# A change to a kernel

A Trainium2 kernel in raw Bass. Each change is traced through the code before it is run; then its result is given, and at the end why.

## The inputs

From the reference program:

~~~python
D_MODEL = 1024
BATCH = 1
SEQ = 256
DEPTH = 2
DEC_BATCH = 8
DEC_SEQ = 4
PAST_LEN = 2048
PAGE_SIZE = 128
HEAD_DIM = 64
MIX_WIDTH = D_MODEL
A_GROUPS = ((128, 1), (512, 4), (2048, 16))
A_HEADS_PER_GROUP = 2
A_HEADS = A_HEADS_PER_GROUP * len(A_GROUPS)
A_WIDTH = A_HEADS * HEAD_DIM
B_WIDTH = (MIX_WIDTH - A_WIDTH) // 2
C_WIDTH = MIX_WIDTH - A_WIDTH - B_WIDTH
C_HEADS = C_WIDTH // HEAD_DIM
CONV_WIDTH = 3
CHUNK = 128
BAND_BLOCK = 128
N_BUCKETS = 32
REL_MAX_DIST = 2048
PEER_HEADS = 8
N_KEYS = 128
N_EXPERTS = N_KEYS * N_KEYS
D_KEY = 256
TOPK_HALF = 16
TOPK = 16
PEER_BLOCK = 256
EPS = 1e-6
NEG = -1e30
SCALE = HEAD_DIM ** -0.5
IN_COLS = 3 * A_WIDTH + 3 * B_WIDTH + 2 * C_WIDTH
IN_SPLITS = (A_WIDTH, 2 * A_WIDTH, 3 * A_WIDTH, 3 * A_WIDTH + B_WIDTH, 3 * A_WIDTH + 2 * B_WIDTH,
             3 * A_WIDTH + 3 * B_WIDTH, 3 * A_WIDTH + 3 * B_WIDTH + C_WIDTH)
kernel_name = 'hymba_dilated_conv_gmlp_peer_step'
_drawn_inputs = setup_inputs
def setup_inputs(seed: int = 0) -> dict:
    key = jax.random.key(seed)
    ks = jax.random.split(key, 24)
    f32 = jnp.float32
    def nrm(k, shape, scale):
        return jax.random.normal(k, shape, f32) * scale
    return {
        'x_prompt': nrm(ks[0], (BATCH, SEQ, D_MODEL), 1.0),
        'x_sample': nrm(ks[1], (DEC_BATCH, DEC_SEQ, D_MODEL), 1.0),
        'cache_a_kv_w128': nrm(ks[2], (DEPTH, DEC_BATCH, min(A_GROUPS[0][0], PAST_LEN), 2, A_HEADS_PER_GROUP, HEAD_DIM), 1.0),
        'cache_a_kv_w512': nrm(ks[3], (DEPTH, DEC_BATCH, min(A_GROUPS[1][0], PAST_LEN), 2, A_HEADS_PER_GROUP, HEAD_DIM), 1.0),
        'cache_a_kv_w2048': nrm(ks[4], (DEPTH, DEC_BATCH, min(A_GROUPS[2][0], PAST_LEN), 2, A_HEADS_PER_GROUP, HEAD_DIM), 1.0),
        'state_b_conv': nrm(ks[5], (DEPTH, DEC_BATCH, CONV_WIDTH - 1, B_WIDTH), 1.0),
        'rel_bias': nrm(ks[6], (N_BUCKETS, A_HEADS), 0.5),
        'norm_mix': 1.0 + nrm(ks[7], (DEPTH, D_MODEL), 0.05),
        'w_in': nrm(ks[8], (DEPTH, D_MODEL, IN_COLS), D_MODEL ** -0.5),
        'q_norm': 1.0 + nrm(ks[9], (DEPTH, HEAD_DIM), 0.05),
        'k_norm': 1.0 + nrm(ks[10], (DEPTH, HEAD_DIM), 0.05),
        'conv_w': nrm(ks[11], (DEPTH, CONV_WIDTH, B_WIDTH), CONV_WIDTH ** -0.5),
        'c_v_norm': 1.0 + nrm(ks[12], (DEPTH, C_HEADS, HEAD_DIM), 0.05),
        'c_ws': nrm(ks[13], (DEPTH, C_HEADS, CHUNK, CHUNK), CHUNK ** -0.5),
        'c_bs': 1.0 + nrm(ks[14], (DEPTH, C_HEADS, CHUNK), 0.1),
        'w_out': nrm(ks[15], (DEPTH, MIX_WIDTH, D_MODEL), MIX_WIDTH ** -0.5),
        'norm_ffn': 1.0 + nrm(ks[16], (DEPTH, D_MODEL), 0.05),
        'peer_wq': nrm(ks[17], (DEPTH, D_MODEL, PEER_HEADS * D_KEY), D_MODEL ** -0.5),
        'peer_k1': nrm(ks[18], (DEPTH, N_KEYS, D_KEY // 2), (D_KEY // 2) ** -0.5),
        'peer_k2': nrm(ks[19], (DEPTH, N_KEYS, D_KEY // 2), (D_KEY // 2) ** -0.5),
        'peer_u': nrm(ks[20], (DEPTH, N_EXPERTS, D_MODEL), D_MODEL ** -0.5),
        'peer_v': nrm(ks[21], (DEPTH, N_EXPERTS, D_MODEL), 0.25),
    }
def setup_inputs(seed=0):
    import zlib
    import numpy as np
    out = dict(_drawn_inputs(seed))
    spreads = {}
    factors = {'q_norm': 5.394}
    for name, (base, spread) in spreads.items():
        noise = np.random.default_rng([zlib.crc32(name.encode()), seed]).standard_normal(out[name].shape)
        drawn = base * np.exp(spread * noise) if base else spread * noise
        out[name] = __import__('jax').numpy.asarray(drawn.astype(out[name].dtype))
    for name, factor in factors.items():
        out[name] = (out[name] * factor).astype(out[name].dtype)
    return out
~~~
● ● ● ● ● ● ●
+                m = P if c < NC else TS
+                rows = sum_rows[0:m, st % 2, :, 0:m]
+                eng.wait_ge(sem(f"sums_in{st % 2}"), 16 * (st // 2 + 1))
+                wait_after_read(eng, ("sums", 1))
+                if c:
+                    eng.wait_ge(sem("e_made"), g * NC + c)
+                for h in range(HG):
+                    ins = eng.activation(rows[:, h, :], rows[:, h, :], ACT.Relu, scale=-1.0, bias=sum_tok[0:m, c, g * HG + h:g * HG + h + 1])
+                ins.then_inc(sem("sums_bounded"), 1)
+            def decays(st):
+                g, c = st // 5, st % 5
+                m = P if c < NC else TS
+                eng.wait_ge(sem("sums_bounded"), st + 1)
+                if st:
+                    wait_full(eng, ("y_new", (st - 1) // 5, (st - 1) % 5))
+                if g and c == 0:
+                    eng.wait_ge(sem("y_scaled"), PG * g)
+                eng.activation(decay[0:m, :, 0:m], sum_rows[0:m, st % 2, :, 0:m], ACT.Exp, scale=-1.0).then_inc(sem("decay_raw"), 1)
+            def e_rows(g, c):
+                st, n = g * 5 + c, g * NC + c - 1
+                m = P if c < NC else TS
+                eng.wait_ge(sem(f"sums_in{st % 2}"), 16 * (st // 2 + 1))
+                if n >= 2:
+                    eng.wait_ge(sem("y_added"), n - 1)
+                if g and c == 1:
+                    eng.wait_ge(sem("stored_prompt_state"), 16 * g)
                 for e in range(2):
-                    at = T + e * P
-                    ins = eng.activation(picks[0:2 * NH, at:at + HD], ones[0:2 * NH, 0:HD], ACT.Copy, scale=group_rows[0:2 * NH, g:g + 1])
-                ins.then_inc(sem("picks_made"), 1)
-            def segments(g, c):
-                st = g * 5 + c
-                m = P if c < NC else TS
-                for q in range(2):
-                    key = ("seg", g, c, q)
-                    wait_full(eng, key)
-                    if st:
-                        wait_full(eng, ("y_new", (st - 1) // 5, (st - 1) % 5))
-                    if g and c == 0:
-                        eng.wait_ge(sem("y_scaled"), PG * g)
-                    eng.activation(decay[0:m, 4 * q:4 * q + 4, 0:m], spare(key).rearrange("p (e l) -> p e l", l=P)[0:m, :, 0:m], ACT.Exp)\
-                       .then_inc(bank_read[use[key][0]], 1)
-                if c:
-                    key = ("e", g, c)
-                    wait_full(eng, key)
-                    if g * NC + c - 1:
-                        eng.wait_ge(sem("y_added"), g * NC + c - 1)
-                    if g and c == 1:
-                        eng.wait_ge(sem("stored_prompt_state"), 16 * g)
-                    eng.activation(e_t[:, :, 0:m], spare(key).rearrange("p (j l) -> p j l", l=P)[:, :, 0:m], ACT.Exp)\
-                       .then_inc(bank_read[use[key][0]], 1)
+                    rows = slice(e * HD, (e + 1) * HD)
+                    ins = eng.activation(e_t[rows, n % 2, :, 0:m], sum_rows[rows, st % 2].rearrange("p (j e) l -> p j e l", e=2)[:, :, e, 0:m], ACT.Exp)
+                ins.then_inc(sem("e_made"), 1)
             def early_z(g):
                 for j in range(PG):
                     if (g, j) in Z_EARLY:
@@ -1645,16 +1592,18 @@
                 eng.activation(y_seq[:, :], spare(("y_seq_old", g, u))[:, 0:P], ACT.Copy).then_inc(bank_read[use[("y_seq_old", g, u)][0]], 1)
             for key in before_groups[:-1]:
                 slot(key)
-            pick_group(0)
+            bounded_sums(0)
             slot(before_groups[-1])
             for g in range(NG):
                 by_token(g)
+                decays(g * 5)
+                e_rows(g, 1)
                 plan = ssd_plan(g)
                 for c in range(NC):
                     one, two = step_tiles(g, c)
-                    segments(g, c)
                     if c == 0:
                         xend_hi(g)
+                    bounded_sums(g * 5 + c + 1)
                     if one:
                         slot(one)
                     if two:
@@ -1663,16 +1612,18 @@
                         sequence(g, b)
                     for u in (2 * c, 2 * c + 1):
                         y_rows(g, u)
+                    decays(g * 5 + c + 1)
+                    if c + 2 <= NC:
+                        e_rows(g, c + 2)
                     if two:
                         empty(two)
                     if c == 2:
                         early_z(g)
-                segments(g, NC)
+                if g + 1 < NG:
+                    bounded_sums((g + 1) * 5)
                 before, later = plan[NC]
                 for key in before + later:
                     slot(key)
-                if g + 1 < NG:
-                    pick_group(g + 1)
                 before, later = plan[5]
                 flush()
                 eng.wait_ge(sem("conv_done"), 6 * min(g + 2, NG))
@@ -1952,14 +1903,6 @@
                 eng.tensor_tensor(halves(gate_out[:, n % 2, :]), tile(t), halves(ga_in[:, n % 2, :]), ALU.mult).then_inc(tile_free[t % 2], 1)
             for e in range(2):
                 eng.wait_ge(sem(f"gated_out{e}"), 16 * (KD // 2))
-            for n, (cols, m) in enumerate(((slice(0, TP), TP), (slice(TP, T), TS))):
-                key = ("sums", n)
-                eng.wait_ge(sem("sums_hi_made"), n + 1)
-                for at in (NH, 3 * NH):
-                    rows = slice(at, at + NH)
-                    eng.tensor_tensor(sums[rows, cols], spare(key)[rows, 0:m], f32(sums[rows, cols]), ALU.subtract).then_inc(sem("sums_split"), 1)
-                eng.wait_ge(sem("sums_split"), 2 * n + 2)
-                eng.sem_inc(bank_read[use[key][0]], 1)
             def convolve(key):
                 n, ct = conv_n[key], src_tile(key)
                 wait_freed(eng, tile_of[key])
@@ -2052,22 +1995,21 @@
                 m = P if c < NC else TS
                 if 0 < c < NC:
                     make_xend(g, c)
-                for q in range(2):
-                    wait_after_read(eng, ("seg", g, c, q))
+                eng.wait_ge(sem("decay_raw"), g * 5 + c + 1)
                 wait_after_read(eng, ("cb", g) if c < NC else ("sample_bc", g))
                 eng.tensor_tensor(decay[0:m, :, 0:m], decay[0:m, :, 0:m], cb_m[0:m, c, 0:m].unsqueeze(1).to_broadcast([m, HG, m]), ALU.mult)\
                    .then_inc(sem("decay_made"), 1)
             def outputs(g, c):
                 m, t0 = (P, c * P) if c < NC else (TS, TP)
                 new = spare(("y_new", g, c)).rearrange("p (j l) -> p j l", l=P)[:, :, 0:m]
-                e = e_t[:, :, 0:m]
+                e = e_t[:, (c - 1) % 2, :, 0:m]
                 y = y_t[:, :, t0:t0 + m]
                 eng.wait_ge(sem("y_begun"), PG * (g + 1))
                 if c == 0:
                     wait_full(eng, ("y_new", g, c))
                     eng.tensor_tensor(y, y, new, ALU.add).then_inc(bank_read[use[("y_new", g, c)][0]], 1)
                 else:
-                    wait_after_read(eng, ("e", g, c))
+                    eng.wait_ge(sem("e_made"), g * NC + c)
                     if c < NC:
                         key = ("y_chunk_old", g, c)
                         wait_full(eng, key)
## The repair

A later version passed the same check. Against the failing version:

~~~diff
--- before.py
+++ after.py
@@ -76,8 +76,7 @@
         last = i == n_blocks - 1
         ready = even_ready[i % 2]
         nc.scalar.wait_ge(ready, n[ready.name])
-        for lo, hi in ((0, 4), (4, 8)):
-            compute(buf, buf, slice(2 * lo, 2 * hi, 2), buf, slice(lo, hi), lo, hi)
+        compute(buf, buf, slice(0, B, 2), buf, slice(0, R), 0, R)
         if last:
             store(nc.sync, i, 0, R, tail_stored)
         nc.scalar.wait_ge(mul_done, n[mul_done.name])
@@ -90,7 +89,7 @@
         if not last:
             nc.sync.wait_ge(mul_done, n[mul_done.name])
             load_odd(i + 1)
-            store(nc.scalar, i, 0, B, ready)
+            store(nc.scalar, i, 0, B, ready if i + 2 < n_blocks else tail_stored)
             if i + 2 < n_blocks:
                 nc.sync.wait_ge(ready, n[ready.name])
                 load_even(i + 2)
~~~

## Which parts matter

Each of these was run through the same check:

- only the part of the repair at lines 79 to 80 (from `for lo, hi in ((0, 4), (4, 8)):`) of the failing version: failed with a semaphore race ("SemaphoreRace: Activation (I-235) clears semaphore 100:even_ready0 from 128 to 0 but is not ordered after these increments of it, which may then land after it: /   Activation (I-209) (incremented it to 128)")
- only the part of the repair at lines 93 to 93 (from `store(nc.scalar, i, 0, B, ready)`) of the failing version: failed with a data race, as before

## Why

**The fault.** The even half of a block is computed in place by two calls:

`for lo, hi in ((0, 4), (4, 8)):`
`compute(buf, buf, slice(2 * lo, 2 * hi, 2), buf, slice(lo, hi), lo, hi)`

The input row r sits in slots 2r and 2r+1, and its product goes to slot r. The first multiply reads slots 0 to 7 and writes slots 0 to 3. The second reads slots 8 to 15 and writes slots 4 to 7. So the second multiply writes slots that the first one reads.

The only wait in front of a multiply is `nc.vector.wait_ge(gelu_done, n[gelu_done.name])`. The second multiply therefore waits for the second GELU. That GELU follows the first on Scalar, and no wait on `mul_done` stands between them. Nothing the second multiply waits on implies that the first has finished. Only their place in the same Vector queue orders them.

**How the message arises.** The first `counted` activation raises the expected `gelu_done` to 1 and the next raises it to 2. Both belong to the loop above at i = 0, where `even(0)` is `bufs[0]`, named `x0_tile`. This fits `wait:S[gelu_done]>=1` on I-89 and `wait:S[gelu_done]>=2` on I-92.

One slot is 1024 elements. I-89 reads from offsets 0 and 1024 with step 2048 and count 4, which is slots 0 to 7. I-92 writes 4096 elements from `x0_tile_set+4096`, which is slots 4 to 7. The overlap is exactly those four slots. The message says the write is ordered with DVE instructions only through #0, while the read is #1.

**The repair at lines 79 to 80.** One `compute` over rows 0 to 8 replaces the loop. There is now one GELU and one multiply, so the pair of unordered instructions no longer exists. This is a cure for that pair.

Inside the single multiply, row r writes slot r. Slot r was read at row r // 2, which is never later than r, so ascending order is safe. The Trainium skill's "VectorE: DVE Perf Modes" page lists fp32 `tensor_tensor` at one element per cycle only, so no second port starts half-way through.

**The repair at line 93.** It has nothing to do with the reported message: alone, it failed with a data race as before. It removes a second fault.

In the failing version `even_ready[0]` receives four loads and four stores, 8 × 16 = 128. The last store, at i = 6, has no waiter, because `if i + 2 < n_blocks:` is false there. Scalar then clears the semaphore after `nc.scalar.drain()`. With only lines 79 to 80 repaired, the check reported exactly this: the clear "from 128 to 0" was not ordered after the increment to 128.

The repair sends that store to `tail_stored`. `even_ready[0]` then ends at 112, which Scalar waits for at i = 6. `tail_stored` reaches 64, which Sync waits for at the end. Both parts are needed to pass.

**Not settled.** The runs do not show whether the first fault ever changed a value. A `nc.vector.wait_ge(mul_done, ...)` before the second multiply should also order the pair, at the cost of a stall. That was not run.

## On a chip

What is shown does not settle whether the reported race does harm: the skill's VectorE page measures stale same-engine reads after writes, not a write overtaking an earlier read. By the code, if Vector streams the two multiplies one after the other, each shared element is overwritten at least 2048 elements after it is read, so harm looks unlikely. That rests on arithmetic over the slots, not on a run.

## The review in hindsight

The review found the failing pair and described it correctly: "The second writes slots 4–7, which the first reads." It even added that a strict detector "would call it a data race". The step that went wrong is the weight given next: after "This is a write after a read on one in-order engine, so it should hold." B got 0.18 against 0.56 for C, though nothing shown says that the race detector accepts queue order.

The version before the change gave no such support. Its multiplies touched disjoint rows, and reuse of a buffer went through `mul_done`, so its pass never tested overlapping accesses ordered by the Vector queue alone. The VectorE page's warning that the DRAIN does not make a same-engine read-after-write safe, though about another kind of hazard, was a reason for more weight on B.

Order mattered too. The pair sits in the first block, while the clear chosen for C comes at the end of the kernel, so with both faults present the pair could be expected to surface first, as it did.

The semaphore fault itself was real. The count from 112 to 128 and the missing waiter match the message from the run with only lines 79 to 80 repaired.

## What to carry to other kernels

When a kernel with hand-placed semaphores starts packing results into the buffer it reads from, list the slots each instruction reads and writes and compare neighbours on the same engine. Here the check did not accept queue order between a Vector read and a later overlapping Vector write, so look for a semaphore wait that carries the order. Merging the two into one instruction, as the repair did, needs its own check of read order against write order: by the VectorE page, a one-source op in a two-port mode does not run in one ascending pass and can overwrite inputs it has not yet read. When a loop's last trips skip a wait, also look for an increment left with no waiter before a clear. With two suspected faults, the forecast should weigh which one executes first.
● ● ● ● ● ● ●
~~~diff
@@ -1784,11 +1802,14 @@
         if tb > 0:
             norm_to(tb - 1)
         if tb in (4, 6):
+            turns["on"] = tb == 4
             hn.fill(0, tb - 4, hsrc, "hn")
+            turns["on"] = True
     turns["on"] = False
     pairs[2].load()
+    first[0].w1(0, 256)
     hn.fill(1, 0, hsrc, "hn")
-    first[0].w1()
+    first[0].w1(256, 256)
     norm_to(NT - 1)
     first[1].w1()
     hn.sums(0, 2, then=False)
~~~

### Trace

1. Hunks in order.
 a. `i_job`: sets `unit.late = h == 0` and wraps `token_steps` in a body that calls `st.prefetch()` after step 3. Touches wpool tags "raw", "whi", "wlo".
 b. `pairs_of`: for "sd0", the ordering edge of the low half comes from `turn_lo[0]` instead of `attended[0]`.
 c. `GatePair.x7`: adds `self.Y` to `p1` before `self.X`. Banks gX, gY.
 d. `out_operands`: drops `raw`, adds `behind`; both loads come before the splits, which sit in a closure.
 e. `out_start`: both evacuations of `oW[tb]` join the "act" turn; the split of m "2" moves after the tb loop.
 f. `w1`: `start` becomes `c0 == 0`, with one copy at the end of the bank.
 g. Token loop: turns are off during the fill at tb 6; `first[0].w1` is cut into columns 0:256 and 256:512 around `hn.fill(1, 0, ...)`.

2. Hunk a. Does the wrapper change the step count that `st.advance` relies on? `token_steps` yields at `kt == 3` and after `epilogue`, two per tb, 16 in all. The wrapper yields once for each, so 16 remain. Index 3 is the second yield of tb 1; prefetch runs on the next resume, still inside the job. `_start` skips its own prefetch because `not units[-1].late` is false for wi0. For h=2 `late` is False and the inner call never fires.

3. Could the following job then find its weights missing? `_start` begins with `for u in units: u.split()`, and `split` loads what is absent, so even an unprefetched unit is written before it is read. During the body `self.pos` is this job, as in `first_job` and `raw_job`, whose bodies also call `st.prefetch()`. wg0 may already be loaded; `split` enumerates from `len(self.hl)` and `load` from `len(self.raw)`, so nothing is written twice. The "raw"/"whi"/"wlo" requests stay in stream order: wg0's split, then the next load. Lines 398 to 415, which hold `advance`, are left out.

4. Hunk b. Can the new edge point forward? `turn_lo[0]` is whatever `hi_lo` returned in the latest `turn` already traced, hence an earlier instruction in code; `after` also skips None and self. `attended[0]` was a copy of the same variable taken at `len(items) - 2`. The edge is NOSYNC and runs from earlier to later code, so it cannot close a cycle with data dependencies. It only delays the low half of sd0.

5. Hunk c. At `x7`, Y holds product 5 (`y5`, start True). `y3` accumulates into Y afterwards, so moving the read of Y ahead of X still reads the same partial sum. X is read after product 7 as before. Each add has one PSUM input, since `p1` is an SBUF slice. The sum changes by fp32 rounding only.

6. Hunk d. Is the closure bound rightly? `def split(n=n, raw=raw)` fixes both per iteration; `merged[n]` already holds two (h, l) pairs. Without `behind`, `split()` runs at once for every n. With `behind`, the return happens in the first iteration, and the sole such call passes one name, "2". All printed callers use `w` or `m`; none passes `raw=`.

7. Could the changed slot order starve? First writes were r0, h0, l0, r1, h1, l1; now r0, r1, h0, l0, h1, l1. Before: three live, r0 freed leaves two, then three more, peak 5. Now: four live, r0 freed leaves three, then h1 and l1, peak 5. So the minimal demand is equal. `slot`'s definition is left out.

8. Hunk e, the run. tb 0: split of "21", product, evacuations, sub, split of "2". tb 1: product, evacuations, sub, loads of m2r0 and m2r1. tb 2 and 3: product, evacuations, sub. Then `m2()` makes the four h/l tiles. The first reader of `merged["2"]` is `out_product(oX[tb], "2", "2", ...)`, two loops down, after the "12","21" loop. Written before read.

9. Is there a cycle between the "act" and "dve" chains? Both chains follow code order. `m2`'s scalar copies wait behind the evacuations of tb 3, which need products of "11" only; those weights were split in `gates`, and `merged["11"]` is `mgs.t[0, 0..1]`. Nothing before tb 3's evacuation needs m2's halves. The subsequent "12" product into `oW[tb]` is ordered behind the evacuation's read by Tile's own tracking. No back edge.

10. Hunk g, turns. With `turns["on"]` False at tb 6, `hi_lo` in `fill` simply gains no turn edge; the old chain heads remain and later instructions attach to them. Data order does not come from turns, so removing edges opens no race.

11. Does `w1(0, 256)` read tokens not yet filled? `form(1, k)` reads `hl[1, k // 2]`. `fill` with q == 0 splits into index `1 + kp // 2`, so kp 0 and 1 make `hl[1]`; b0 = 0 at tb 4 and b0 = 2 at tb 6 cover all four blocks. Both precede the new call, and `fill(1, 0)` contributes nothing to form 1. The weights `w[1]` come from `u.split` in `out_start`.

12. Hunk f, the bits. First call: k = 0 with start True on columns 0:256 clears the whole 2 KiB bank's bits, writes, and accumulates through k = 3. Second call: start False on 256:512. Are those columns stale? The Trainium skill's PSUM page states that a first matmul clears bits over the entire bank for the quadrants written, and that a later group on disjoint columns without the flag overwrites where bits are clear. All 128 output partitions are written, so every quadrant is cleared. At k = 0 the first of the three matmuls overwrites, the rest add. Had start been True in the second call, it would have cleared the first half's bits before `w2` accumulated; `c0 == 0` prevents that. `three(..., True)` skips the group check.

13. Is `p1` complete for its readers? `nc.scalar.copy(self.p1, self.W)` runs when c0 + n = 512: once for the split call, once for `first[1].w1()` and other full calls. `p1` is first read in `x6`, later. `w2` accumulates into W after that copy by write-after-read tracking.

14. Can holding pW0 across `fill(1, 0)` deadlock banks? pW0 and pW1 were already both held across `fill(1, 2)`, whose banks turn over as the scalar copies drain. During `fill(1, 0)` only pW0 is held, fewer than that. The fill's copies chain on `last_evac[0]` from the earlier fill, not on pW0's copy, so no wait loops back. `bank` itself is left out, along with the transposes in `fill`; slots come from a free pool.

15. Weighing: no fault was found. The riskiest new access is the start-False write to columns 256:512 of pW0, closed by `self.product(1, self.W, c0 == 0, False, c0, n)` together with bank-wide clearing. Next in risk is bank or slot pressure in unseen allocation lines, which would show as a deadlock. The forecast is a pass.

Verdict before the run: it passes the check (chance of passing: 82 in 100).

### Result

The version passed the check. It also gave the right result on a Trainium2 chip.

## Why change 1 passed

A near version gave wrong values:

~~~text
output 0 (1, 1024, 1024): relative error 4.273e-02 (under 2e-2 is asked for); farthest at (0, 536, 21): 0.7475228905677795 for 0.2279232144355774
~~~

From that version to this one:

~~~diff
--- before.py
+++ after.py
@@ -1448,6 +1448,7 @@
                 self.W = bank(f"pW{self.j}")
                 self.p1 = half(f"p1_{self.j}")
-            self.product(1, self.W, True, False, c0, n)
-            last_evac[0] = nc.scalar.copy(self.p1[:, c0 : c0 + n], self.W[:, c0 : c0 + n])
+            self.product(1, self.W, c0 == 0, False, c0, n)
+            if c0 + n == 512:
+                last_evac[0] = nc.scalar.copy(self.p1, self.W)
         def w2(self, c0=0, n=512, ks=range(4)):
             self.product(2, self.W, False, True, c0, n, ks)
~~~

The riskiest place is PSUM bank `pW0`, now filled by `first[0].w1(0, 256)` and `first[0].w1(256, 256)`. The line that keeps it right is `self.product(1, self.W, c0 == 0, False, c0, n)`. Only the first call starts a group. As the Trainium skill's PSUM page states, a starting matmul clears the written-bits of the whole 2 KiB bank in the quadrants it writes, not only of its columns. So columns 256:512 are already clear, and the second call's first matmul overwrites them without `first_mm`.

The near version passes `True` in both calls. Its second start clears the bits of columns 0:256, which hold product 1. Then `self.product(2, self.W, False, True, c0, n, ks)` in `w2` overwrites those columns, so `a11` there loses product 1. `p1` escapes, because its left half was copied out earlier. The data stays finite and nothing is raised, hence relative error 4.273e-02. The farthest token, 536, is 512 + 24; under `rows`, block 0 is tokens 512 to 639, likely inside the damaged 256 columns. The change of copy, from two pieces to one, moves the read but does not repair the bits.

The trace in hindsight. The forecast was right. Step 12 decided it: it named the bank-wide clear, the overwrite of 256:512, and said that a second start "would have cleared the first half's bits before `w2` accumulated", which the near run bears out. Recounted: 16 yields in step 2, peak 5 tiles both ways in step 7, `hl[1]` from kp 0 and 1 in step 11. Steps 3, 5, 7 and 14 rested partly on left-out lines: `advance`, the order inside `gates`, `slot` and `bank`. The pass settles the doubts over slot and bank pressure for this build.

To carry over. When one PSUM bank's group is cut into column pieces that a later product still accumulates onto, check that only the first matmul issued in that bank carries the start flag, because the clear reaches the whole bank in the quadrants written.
● ● ● ● ● ● ●
--- What needs to be done ---
In the listing, find every line containing the word "adds" and list it.

--- Result ---
 c. `GatePair.x7`: adds `self.Y` to `p1` before `self.X`. Banks gX, gY.
 d. `out_operands`: drops `raw`, adds `behind`; both loads come before the splits, which sit in a closure.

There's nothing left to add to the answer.